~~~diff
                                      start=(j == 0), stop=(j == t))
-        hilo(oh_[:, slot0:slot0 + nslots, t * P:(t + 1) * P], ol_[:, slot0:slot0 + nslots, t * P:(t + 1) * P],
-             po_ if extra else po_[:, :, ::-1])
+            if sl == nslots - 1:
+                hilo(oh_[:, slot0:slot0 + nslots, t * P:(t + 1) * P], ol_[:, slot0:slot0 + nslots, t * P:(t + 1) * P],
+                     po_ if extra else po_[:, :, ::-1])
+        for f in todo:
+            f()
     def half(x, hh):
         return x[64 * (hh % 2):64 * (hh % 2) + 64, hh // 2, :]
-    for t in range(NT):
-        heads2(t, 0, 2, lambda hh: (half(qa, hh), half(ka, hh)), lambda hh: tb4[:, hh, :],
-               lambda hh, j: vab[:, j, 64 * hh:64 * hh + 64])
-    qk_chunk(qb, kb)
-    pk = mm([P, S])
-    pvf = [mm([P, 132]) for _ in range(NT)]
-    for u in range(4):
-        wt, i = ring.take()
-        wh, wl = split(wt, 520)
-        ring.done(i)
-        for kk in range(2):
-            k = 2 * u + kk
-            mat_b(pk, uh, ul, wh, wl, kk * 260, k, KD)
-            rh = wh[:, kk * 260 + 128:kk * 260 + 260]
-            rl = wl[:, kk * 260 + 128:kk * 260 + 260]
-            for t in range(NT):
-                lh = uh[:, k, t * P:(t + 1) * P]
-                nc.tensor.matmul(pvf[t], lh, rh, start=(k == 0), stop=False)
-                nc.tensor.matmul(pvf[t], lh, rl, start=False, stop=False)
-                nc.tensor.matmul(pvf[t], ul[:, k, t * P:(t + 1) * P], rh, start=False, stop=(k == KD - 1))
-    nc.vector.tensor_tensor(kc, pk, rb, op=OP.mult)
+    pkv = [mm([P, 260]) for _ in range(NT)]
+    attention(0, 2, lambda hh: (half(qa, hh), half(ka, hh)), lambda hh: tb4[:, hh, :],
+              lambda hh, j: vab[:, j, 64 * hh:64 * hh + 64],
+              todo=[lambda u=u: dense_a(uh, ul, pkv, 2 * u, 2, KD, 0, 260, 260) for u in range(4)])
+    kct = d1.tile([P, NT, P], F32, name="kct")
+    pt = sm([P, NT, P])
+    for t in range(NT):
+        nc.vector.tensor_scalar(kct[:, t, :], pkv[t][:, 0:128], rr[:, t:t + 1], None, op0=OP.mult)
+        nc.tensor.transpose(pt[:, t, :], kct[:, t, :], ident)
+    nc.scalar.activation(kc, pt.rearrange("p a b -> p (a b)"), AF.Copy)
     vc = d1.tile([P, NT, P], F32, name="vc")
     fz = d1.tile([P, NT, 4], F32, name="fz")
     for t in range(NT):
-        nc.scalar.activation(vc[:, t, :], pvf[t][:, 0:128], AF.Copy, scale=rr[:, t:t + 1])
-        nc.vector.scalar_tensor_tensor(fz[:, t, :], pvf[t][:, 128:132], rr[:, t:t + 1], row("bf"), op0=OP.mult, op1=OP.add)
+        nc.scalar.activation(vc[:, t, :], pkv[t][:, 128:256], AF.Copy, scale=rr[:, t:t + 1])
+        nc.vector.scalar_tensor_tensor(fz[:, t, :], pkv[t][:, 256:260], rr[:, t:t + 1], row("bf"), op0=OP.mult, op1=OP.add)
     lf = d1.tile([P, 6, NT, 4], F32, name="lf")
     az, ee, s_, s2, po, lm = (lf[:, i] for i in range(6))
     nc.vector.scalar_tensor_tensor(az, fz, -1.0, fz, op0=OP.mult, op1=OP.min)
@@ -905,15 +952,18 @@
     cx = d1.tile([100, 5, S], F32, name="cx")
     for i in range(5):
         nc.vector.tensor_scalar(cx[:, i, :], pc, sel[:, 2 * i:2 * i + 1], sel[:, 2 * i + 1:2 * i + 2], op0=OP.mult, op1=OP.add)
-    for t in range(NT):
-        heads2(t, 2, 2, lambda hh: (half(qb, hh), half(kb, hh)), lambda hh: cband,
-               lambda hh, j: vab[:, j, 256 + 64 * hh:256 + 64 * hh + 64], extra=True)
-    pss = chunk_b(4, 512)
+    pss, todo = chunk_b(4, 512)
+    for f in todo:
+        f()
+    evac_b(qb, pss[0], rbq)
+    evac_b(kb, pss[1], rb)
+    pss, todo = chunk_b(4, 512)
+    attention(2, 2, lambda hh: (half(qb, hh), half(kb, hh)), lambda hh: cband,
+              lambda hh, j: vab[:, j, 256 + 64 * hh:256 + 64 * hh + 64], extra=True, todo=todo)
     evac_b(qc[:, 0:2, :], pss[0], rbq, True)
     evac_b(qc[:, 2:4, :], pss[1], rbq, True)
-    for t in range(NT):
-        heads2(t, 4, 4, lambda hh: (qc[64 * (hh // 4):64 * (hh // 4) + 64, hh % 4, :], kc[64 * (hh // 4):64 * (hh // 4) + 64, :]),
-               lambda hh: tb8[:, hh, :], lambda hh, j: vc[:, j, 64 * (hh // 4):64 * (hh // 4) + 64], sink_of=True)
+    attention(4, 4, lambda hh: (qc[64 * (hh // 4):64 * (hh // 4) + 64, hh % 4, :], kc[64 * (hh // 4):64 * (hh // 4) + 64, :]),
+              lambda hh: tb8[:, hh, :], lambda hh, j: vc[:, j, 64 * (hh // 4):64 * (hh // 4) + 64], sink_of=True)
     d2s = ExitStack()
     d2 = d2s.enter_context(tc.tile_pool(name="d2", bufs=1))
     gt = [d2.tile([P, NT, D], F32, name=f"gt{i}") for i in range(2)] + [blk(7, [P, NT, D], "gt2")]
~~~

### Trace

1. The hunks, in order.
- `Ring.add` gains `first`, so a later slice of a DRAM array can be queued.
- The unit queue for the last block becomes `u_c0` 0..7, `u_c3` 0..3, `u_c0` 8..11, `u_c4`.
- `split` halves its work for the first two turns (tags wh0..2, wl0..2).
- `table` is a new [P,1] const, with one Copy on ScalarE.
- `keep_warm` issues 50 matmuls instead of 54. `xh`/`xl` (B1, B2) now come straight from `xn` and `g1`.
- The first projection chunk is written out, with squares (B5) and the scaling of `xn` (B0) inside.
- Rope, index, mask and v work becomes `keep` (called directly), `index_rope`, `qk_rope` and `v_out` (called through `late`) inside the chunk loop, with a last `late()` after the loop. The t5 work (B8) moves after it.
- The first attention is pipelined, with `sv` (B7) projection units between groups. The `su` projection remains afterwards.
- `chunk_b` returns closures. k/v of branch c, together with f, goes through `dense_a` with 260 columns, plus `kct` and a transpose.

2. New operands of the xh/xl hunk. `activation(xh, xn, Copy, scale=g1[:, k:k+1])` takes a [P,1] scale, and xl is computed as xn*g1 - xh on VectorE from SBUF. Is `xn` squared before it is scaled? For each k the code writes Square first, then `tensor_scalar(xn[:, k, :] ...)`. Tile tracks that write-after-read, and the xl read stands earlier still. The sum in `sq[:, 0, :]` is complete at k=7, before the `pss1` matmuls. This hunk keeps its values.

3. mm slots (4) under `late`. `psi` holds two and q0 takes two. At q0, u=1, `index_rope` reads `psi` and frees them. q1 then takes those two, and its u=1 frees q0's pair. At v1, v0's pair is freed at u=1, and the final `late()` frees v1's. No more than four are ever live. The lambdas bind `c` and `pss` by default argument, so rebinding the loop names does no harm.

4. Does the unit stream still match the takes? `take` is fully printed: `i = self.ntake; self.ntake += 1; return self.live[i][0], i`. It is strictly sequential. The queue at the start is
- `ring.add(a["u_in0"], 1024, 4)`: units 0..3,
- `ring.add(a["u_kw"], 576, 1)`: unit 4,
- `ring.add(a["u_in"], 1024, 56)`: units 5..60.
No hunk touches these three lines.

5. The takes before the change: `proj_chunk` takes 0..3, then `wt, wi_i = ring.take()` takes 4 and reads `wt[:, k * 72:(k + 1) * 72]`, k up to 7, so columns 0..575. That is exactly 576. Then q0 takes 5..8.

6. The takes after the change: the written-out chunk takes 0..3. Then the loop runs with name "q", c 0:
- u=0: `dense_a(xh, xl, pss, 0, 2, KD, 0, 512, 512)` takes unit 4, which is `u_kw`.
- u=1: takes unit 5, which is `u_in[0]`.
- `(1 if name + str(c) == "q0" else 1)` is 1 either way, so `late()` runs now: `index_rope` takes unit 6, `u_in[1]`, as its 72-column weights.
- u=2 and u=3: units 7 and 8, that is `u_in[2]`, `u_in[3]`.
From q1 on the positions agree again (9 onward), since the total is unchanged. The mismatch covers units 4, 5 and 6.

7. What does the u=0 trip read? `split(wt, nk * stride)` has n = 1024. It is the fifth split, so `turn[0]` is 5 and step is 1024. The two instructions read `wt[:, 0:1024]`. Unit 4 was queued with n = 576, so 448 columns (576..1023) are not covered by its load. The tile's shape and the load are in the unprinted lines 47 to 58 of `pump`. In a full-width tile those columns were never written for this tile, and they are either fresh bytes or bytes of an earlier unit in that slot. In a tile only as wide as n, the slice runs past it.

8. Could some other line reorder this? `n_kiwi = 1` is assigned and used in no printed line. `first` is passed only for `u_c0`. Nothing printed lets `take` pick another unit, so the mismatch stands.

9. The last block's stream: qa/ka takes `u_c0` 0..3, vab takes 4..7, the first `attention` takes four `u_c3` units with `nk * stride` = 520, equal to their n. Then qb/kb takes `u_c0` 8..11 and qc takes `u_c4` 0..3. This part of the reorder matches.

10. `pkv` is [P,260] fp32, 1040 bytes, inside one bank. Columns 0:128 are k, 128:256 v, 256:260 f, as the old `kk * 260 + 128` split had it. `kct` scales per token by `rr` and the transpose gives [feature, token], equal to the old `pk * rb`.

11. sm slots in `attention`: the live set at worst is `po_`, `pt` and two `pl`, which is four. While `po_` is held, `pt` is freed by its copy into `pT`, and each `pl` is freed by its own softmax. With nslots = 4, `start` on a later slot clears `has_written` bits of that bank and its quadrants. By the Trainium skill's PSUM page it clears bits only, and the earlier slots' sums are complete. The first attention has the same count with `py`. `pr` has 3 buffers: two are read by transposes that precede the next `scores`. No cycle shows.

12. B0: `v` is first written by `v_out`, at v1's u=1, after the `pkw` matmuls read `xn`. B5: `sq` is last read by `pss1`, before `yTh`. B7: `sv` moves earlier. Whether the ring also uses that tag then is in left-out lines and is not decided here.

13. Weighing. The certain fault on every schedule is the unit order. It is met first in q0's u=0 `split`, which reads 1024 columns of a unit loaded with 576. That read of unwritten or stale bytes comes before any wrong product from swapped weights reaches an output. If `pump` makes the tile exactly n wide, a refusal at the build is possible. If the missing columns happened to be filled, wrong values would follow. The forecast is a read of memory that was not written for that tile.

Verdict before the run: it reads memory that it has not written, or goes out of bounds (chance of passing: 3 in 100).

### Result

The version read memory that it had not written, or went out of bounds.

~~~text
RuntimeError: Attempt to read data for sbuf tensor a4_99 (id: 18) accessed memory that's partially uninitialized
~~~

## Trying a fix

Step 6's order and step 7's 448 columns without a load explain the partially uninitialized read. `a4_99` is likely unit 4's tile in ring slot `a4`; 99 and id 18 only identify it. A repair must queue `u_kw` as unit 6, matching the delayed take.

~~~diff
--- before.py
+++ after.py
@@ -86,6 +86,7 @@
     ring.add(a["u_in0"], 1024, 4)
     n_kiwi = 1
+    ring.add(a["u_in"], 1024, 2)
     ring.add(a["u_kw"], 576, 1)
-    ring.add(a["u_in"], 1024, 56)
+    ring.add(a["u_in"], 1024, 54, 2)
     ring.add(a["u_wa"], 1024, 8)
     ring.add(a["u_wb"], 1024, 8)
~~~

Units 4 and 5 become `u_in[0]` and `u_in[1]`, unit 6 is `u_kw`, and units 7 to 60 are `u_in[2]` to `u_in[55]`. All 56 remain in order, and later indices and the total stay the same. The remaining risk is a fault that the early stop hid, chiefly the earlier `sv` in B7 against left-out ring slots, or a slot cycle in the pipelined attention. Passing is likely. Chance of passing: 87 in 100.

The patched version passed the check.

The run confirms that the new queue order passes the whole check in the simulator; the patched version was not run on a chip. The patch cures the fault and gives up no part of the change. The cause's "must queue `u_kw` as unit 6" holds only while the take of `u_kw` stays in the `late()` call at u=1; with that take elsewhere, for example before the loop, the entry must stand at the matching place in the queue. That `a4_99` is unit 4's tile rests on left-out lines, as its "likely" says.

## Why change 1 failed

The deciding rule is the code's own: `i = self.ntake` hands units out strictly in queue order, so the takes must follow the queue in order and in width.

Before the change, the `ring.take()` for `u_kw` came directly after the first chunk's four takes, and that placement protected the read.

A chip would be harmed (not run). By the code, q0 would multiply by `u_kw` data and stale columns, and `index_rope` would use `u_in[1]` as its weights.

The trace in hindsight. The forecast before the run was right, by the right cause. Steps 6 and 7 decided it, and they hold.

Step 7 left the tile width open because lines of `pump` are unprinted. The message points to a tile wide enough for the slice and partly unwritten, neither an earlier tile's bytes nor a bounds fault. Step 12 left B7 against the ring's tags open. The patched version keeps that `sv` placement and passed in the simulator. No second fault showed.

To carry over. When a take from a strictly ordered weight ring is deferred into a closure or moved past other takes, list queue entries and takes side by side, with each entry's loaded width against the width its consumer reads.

━━━━━━━━━━━━━━━━━━━━━━━━━━━━━━

Transcribe each line of the data above, unaltered, from the one where "[P,260] fp32, 1040" appears to the one where "11. sm slots" appears, inclusive of both.

● Response
10. `pkv` is [P,260] fp32, 1040 bytes, inside one bank. Columns 0:128 are k, 128:256 v, 256:260 f, as the old `kk * 260 + 128` split had it. `kct` scales per token by `rr` and the transpose gives [feature, token], equal to the old `pk * rb`.

11. sm slots in `attention`: the live set at worst is `po_`, `pt` and two `pl`, which is four. While `po_` is held, `pt` is freed by its copy into `pT`, and each `pl` is freed by its own softmax. With nslots = 4, `start` on a later slot clears `has_written` bits of that bank and its quadrants. By the Trainium skill's PSUM page it clears bits only, and the earlier slots' sums are complete. The first attention has the same count with `py`. `pr` has 3 buffers: two are read by transposes that precede the next `scores`. No cycle shows.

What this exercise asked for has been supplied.